The data.
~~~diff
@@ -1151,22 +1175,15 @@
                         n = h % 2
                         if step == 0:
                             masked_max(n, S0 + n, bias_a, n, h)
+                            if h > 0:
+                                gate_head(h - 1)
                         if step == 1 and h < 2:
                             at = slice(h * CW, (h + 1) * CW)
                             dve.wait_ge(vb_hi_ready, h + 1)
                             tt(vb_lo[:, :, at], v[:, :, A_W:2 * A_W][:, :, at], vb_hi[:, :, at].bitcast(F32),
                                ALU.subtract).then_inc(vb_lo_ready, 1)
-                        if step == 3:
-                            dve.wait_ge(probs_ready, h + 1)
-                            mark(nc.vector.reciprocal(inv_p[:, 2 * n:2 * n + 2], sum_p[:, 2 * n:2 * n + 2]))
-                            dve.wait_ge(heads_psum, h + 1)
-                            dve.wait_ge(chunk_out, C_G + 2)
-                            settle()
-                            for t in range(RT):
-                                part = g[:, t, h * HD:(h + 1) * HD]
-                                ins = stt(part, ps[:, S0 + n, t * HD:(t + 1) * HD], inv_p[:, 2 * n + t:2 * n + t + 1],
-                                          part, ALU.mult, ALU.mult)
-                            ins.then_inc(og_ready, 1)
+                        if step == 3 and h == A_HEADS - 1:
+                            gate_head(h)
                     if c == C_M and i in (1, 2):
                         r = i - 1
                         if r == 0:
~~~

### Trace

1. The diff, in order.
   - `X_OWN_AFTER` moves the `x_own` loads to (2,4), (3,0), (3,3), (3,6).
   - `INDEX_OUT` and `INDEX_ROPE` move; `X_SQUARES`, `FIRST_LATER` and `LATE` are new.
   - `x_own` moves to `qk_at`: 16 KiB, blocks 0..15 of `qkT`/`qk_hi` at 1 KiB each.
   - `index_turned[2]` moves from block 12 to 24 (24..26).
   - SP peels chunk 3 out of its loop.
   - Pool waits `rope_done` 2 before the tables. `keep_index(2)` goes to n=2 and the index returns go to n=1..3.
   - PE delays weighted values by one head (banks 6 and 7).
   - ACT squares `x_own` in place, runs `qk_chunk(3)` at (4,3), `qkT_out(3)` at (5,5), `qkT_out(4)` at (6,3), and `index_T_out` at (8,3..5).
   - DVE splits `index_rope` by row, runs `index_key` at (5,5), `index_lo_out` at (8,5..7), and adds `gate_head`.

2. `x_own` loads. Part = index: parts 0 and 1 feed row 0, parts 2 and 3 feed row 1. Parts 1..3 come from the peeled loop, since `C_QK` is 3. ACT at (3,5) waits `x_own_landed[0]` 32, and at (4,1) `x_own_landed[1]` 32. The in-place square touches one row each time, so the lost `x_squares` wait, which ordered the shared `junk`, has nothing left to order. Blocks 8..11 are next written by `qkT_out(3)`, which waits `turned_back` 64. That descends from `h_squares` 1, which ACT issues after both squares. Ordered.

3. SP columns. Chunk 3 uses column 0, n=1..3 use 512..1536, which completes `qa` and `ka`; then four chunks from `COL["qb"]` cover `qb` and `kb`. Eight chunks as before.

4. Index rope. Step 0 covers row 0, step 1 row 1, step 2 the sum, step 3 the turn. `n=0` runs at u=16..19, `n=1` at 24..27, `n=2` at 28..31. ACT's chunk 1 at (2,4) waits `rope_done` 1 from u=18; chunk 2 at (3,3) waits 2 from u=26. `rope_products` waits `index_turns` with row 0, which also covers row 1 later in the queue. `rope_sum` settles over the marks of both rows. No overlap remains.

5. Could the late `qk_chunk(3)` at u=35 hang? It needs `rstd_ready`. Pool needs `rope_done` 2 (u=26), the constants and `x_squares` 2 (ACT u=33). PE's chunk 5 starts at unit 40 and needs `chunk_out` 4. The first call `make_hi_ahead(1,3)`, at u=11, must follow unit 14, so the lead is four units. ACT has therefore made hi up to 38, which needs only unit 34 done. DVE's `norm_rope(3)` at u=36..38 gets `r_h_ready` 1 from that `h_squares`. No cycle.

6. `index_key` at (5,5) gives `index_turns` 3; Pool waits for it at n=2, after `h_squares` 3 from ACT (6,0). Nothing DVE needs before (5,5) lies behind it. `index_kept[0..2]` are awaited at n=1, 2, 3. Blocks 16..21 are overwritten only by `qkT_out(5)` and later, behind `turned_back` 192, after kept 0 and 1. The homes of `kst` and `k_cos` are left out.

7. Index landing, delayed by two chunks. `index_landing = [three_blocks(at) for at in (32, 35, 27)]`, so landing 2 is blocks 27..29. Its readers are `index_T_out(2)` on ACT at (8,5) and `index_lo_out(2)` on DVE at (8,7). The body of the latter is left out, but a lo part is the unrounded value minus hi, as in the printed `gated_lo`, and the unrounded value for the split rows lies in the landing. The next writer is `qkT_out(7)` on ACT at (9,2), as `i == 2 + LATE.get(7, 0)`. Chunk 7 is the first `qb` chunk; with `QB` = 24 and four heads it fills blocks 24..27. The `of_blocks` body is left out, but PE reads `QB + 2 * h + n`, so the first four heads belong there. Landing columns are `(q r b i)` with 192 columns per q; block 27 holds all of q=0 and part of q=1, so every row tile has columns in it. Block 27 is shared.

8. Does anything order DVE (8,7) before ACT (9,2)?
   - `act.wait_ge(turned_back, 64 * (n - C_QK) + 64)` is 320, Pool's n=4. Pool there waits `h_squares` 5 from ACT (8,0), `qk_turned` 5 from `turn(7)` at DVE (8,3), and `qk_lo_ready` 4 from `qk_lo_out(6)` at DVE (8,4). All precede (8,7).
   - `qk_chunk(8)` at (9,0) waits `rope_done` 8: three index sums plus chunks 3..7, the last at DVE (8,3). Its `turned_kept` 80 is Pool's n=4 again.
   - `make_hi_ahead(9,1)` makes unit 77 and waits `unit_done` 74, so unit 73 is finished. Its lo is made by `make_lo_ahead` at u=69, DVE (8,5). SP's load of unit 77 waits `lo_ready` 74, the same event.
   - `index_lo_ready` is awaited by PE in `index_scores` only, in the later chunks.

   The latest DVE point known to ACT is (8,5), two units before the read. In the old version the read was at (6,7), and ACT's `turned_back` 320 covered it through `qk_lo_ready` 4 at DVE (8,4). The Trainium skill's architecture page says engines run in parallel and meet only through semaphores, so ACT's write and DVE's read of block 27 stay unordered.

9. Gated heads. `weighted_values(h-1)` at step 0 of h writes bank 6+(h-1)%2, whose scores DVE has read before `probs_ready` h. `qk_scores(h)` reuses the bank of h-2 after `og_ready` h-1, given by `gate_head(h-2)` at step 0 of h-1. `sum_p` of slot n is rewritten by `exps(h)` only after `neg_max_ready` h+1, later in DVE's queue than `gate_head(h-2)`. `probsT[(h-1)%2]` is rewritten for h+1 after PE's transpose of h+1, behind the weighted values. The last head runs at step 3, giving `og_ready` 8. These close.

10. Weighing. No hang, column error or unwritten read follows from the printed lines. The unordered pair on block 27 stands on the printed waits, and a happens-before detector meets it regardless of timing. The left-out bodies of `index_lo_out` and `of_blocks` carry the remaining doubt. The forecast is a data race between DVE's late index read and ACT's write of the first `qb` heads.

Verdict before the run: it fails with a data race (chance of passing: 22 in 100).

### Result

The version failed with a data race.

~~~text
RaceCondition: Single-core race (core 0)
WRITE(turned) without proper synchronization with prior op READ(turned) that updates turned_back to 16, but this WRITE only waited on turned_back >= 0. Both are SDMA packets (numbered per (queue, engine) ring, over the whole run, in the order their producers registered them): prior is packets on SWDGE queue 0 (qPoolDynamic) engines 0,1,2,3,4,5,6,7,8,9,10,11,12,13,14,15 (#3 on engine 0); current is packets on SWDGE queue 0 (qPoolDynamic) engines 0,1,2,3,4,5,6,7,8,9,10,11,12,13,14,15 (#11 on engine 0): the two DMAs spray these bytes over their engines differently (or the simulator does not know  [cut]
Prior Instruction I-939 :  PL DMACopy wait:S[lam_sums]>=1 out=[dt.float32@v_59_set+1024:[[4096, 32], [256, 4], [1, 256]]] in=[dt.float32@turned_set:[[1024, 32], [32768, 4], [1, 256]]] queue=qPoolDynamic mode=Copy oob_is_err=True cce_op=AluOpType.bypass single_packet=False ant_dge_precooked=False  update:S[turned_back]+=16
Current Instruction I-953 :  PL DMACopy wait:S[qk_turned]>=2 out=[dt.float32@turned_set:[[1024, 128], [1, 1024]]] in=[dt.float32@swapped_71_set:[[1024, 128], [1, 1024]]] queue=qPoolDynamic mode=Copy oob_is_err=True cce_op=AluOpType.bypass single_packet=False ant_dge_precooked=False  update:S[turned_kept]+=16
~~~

Task directions. Within the material above, copy exactly the lines from the line that holds "Verdict before the" up to and including the line that holds "RaceCondition: Single-core race (core 0)".

Solved exercise.
Verdict before the run: it fails with a data race (chance of passing: 22 in 100).

### Result

The version failed with a data race.

~~~text
RaceCondition: Single-core race (core 0)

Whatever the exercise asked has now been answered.